START DATA LISTING

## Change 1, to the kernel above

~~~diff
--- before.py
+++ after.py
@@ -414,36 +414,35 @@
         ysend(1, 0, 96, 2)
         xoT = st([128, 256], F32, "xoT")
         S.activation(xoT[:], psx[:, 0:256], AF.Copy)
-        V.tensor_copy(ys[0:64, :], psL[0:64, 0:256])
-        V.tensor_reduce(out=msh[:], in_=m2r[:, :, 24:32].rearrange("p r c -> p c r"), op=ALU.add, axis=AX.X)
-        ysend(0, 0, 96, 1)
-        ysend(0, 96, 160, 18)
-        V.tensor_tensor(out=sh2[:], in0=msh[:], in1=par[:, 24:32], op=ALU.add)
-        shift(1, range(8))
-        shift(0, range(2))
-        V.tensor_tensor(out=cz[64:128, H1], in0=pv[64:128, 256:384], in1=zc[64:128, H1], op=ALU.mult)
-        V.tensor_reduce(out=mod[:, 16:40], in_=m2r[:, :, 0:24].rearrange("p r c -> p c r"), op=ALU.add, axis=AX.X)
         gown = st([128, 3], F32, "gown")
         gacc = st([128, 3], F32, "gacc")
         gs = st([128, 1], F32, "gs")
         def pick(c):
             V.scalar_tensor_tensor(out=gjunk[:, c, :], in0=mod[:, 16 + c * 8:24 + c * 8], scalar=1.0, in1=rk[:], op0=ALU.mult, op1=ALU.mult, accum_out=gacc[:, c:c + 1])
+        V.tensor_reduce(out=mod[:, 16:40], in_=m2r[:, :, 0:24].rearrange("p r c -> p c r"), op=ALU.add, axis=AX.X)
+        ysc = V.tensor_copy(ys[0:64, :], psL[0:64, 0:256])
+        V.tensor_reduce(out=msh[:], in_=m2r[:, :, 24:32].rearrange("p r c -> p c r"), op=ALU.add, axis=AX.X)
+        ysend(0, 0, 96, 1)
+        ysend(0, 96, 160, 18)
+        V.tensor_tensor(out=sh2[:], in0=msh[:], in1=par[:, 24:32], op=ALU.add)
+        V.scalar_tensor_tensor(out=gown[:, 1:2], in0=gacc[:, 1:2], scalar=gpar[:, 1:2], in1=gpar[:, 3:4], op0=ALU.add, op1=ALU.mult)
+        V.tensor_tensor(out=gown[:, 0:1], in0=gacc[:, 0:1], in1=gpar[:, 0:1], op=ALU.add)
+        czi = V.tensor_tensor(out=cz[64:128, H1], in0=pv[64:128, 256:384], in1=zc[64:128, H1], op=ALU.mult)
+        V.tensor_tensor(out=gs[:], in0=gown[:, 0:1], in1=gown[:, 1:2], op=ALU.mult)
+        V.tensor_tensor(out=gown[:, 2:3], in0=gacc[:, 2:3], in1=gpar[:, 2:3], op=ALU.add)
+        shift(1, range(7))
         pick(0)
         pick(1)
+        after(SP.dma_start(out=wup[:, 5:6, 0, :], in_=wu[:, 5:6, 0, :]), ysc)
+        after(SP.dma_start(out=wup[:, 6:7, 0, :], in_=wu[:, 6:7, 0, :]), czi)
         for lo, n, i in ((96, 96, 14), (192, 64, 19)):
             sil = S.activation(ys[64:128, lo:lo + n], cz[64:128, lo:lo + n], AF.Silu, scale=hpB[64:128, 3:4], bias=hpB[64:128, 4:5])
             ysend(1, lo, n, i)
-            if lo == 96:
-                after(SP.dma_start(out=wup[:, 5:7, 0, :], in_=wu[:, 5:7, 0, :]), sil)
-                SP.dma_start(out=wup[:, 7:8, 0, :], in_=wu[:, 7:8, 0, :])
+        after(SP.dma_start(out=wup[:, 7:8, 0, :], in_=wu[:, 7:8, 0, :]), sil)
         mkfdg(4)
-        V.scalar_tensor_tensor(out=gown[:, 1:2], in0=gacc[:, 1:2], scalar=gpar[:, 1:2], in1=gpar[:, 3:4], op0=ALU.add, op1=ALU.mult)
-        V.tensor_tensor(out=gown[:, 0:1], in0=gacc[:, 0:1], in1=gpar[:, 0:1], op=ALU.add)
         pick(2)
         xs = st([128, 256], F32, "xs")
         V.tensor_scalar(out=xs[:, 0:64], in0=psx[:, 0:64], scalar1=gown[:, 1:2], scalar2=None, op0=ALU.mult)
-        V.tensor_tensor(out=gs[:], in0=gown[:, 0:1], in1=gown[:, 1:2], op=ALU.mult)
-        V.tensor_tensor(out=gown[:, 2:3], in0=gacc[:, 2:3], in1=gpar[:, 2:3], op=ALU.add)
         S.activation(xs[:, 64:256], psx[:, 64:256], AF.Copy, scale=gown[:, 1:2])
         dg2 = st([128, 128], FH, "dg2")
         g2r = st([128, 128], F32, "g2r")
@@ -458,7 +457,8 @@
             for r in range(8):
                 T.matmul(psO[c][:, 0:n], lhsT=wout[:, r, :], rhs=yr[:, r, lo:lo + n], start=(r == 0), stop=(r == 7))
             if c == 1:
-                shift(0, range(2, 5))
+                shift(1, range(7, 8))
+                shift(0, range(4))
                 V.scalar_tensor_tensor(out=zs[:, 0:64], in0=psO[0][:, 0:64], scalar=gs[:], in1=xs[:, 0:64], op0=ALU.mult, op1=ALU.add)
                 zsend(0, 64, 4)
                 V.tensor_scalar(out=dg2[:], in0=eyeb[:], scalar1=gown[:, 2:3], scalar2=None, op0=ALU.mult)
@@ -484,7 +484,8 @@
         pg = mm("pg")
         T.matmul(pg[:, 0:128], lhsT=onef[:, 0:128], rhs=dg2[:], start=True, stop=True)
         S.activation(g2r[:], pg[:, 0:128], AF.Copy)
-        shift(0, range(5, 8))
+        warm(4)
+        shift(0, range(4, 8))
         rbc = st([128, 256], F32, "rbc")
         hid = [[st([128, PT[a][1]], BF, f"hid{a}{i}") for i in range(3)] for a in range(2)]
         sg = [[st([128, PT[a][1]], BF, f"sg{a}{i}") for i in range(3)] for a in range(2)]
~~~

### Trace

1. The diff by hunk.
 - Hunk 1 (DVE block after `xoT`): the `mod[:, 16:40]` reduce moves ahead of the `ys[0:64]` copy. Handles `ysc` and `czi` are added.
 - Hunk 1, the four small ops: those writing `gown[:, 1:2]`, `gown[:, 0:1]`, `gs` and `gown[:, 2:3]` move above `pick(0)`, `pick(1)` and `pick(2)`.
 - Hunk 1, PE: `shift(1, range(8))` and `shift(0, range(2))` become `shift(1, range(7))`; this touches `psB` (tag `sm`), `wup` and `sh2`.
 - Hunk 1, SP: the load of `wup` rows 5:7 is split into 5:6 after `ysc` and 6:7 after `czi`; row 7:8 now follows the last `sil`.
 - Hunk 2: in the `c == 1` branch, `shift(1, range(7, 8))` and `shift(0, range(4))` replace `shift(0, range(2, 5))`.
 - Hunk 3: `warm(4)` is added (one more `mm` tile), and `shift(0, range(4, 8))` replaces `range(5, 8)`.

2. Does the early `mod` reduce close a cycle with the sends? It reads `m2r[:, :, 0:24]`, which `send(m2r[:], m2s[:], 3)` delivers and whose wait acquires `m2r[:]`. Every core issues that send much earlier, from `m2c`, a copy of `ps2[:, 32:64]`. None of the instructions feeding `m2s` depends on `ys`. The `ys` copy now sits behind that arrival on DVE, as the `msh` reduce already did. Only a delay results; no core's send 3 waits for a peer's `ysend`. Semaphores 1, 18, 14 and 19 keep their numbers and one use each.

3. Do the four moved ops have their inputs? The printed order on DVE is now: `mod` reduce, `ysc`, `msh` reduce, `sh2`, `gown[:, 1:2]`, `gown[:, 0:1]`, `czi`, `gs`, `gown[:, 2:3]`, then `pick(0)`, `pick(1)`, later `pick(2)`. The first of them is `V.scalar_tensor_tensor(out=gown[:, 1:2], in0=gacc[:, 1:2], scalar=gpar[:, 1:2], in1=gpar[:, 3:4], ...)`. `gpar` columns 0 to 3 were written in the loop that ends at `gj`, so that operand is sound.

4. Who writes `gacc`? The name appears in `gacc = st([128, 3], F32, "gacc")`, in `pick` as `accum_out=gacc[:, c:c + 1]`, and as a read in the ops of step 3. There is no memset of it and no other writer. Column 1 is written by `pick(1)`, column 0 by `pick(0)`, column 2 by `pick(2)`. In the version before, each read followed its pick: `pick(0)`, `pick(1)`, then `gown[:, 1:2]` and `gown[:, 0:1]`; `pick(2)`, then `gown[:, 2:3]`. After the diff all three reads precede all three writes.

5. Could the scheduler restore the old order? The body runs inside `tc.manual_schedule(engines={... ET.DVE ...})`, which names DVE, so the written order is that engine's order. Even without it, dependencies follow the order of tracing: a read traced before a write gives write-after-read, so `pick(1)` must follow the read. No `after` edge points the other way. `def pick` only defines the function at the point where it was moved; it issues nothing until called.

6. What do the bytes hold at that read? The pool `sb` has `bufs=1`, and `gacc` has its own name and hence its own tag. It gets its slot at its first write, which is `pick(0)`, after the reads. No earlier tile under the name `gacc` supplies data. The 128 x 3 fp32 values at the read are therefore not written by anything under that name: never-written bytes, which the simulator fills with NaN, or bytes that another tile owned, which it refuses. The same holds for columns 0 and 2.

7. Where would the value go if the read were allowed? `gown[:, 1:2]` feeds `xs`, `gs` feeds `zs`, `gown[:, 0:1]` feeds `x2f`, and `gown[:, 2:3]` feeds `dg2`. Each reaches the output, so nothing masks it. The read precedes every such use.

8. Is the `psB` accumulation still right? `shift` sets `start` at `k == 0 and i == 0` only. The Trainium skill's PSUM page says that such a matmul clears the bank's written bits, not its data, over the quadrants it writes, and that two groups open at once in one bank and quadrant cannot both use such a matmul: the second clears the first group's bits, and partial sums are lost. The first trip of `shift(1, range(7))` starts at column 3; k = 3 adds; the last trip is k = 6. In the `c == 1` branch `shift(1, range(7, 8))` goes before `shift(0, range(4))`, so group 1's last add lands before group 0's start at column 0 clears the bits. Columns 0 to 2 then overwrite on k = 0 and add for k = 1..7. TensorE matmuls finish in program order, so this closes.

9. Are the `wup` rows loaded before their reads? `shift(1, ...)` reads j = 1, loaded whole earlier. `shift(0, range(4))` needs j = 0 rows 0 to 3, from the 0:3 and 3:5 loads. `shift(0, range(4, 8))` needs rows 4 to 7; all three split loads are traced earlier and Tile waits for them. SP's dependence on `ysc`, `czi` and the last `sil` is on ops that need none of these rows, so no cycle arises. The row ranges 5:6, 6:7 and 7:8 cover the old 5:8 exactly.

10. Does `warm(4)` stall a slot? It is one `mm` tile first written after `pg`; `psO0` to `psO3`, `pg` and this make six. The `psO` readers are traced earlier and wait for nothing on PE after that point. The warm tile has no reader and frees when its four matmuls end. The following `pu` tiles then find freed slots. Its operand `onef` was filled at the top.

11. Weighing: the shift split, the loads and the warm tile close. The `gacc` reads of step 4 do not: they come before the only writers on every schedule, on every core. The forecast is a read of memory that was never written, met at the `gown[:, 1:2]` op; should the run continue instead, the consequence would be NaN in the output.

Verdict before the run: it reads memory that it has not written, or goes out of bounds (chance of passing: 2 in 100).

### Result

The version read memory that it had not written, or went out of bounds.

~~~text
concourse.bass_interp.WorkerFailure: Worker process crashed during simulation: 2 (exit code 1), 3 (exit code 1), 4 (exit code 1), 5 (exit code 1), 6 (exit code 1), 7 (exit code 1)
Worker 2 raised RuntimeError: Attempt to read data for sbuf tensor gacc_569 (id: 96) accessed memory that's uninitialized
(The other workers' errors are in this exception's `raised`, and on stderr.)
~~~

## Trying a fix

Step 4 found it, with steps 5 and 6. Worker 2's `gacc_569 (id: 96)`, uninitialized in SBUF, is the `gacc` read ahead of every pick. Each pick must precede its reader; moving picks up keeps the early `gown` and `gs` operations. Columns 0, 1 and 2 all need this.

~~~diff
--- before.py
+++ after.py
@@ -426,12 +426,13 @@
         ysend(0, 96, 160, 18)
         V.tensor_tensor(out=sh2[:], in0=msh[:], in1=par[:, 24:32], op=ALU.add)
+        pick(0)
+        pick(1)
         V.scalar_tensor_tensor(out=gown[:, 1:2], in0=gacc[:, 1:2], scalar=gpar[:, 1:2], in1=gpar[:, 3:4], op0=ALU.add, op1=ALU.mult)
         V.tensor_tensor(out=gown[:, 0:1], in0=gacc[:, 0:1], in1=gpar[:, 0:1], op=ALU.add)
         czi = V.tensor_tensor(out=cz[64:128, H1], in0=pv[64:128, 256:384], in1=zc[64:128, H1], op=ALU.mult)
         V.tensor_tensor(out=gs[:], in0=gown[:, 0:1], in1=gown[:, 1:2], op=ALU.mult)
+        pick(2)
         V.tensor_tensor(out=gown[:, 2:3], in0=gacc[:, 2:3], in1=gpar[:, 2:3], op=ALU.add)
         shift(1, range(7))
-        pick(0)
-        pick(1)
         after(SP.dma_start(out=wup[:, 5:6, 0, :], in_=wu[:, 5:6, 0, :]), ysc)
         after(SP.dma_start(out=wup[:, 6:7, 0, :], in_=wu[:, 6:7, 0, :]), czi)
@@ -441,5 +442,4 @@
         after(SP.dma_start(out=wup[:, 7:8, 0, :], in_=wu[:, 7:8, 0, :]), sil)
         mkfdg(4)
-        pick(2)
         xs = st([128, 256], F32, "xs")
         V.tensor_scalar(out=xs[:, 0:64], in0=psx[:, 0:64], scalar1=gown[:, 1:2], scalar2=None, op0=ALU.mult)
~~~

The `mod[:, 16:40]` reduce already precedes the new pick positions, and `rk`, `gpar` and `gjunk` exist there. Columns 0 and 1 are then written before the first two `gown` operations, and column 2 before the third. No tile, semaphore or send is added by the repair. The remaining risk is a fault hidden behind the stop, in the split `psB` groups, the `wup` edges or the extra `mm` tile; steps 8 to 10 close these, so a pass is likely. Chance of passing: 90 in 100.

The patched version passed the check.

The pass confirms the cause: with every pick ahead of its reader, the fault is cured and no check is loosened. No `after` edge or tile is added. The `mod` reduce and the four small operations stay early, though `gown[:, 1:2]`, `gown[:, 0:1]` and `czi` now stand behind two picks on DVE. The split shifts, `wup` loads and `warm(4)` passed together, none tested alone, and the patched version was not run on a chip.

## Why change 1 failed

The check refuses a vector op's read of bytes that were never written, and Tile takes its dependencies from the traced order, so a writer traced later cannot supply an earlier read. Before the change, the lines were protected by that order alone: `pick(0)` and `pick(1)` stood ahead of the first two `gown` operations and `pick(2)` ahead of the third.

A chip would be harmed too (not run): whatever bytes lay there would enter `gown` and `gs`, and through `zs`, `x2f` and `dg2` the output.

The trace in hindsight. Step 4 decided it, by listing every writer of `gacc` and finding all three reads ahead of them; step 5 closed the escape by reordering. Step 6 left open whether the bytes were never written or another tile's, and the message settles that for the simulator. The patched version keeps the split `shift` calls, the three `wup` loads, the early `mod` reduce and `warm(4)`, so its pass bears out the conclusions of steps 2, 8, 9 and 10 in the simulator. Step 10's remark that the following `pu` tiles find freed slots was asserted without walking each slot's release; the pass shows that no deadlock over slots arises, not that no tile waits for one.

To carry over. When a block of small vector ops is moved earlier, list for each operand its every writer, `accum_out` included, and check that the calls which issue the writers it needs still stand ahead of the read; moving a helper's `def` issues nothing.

END DATA LISTING

TASK TO COMPLETE
All lines above holding the word "rows" make up the answer; copy each one.

EXPECTED ANSWER
 - Hunk 1, SP: the load of `wup` rows 5:7 is split into 5:6 after `ysc` and 6:7 after `czi`; row 7:8 now follows the last `sil`.
9. Are the `wup` rows loaded before their reads? `shift(1, ...)` reads j = 1, loaded whole earlier. `shift(0, range(4))` needs j = 0 rows 0 to 3, from the 0:3 and 3:5 loads. `shift(0, range(4, 8))` needs rows 4 to 7; all three split loads are traced earlier and Tile waits for them. SP's dependence on `ysc`, `czi` and the last `sil` is on ops that need none of these rows, so no cycle arises. The row ranges 5:6, 6:7 and 7:8 cover the old 5:8 exactly.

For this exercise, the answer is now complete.